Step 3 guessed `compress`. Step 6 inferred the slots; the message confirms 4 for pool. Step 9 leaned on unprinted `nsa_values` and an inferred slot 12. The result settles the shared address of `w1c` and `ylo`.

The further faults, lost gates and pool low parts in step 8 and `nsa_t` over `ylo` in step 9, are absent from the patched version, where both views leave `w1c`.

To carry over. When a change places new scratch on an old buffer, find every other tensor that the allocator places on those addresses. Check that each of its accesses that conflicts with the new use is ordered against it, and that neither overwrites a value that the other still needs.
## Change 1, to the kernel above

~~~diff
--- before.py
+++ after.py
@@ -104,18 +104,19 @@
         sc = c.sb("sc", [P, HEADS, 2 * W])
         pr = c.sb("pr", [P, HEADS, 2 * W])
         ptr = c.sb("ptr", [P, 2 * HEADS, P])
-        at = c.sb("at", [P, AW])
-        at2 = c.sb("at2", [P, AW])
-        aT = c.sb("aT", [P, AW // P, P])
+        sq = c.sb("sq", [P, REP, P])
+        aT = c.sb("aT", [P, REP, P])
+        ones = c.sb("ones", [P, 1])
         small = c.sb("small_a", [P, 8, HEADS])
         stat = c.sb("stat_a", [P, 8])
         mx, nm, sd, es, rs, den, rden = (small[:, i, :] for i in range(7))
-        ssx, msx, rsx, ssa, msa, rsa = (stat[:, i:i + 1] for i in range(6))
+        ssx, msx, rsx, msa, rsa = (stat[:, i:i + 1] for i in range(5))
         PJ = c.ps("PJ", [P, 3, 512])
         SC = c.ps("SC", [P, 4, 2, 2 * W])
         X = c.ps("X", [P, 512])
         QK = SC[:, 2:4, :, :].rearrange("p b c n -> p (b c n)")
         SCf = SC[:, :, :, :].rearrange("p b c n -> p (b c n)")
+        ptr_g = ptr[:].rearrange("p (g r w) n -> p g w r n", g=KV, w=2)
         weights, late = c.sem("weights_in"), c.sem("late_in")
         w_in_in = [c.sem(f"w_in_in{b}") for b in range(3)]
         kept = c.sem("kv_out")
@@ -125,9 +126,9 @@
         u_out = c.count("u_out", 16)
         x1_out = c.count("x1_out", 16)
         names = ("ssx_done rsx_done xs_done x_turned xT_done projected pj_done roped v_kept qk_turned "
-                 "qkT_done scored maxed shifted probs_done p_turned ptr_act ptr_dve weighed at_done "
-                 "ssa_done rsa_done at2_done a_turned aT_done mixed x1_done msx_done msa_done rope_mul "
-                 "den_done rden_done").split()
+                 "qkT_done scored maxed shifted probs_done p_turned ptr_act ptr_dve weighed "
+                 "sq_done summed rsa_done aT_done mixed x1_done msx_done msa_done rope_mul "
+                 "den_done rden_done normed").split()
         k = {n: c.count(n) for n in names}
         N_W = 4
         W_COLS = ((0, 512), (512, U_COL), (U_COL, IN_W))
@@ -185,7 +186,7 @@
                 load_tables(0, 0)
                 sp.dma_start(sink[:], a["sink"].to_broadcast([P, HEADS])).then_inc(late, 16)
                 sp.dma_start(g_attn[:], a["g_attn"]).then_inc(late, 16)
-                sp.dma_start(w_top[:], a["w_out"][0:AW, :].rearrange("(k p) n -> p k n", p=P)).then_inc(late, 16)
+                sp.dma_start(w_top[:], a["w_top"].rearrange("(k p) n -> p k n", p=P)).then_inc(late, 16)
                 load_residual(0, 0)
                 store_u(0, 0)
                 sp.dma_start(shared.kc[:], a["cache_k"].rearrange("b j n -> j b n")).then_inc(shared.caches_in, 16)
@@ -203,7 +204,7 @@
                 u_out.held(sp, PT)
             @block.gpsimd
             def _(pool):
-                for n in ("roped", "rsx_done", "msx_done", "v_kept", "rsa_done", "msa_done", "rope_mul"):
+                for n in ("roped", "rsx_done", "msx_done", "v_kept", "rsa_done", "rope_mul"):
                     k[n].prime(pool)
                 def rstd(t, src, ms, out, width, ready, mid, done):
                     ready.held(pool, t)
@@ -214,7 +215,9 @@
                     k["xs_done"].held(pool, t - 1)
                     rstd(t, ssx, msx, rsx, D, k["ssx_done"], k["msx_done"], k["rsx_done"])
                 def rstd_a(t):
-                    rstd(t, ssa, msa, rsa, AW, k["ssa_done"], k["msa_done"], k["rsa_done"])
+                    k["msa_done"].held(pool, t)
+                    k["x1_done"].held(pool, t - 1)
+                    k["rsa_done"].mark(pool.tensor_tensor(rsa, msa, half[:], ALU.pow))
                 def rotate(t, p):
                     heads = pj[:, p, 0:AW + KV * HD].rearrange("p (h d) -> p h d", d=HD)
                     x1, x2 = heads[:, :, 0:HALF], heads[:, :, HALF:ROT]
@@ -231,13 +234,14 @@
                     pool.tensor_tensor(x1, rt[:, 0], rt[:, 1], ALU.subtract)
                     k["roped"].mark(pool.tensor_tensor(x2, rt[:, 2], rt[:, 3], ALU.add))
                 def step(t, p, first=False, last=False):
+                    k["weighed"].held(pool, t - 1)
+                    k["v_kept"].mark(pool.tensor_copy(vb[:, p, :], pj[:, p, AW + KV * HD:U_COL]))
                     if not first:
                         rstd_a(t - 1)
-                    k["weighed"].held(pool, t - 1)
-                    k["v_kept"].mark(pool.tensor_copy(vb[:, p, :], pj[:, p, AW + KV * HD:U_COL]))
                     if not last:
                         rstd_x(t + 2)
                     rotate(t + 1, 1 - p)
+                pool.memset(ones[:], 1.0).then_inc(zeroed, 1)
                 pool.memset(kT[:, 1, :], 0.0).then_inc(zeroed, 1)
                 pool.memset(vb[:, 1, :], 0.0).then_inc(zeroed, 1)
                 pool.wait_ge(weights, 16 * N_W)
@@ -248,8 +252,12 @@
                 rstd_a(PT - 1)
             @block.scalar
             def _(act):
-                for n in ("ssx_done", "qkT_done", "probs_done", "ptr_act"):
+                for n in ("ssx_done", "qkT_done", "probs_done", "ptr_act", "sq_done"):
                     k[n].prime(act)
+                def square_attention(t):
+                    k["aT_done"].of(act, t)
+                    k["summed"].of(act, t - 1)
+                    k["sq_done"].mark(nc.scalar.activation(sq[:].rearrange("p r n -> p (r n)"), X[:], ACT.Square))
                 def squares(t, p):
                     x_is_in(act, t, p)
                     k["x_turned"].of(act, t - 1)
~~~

* * *

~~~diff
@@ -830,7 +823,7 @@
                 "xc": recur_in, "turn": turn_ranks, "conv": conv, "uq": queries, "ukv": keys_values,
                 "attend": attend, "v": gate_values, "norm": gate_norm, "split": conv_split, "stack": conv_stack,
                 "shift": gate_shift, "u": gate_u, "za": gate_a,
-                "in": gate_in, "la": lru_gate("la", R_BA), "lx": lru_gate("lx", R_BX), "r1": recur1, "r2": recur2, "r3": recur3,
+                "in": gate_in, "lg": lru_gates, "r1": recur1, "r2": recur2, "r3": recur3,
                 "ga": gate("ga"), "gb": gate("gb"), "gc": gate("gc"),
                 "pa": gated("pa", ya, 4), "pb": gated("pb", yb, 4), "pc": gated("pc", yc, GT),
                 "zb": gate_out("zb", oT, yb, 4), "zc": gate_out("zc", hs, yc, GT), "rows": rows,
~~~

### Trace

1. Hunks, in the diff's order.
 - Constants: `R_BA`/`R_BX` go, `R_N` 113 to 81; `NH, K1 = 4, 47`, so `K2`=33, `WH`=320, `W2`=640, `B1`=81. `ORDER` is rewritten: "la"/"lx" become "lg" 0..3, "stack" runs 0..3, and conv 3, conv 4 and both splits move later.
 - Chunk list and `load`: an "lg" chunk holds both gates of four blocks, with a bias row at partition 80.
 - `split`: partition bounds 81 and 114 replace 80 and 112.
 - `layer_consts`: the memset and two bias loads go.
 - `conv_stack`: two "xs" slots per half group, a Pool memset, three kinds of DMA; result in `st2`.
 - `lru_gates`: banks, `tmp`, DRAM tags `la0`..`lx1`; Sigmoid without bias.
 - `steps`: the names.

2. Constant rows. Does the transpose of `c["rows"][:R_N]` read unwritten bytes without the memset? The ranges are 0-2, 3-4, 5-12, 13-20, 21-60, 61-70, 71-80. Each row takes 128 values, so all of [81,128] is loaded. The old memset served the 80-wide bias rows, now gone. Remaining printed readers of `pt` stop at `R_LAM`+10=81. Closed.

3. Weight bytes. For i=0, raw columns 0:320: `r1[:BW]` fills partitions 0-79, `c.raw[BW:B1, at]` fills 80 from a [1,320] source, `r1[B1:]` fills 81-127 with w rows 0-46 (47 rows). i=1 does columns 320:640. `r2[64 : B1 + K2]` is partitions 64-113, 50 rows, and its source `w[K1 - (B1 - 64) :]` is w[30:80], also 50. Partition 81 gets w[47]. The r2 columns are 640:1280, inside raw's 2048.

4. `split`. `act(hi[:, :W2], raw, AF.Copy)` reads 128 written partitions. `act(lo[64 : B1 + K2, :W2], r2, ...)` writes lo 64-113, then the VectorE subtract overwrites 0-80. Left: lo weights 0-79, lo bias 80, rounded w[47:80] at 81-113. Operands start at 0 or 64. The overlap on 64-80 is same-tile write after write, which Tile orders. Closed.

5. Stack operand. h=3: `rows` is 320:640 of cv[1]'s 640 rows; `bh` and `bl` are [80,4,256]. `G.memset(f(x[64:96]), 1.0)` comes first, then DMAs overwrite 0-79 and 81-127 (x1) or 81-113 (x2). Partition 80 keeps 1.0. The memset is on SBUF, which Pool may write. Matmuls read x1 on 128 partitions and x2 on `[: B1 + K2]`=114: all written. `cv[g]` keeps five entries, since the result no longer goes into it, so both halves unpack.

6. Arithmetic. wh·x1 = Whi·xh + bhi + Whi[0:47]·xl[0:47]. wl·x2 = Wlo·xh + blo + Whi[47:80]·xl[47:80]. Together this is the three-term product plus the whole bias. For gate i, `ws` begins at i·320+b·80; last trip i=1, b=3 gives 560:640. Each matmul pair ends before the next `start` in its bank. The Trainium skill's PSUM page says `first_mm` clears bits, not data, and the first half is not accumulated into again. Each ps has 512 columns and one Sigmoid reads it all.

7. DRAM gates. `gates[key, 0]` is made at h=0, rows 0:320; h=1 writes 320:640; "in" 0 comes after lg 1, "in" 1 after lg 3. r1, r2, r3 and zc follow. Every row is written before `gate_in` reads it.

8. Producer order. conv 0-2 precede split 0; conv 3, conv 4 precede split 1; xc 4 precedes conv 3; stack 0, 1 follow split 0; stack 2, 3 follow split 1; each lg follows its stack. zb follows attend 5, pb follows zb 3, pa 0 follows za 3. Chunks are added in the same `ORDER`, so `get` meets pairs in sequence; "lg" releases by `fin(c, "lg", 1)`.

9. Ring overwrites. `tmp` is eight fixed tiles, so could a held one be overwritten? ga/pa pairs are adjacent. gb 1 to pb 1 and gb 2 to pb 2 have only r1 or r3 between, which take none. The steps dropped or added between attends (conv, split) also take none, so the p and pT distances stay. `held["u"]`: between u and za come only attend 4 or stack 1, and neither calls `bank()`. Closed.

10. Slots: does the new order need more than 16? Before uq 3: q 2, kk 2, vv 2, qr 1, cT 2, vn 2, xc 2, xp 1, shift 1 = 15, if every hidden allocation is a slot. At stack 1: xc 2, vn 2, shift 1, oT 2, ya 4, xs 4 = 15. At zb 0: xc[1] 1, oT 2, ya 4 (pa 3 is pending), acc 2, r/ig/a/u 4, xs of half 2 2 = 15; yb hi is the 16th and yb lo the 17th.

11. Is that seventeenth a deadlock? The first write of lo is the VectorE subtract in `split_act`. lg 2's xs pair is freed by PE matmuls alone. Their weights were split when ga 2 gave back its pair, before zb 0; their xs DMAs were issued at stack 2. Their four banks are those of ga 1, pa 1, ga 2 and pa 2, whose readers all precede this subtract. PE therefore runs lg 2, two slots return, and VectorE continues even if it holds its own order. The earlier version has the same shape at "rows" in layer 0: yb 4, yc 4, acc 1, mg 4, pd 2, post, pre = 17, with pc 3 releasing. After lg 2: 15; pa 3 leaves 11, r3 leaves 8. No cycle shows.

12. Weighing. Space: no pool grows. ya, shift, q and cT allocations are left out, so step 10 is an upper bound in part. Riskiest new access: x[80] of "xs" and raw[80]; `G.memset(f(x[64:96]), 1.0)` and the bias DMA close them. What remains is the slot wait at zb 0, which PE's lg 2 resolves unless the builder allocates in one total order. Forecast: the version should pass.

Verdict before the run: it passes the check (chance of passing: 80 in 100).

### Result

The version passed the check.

→ DIRECTIONS FOR THIS TASK:
Starting with the line above that holds "11. Is that" and stopping with the line that holds "The version passed the check.", reproduce each line exactly, omitting all other lines.

→ RESPONSE TO THE EXERCISE:
11. Is that seventeenth a deadlock? The first write of lo is the VectorE subtract in `split_act`. lg 2's xs pair is freed by PE matmuls alone. Their weights were split when ga 2 gave back its pair, before zb 0; their xs DMAs were issued at stack 2. Their four banks are those of ga 1, pa 1, ga 2 and pa 2, whose readers all precede this subtract. PE therefore runs lg 2, two slots return, and VectorE continues even if it holds its own order. The earlier version has the same shape at "rows" in layer 0: yb 4, yc 4, acc 1, mg 4, pd 2, post, pre = 17, with pc 3 releasing. After lg 2: 15; pa 3 leaves 11, r3 leaves 8. No cycle shows.

12. Weighing. Space: no pool grows. ya, shift, q and cT allocations are left out, so step 10 is an upper bound in part. Riskiest new access: x[80] of "xs" and raw[80]; `G.memset(f(x[64:96]), 1.0)` and the bias DMA close them. What remains is the slot wait at zb 0, which PE's lg 2 resolves unless the builder allocates in one total order. Forecast: the version should pass.

Verdict before the run: it passes the check (chance of passing: 80 in 100).

### Result

The version passed the check.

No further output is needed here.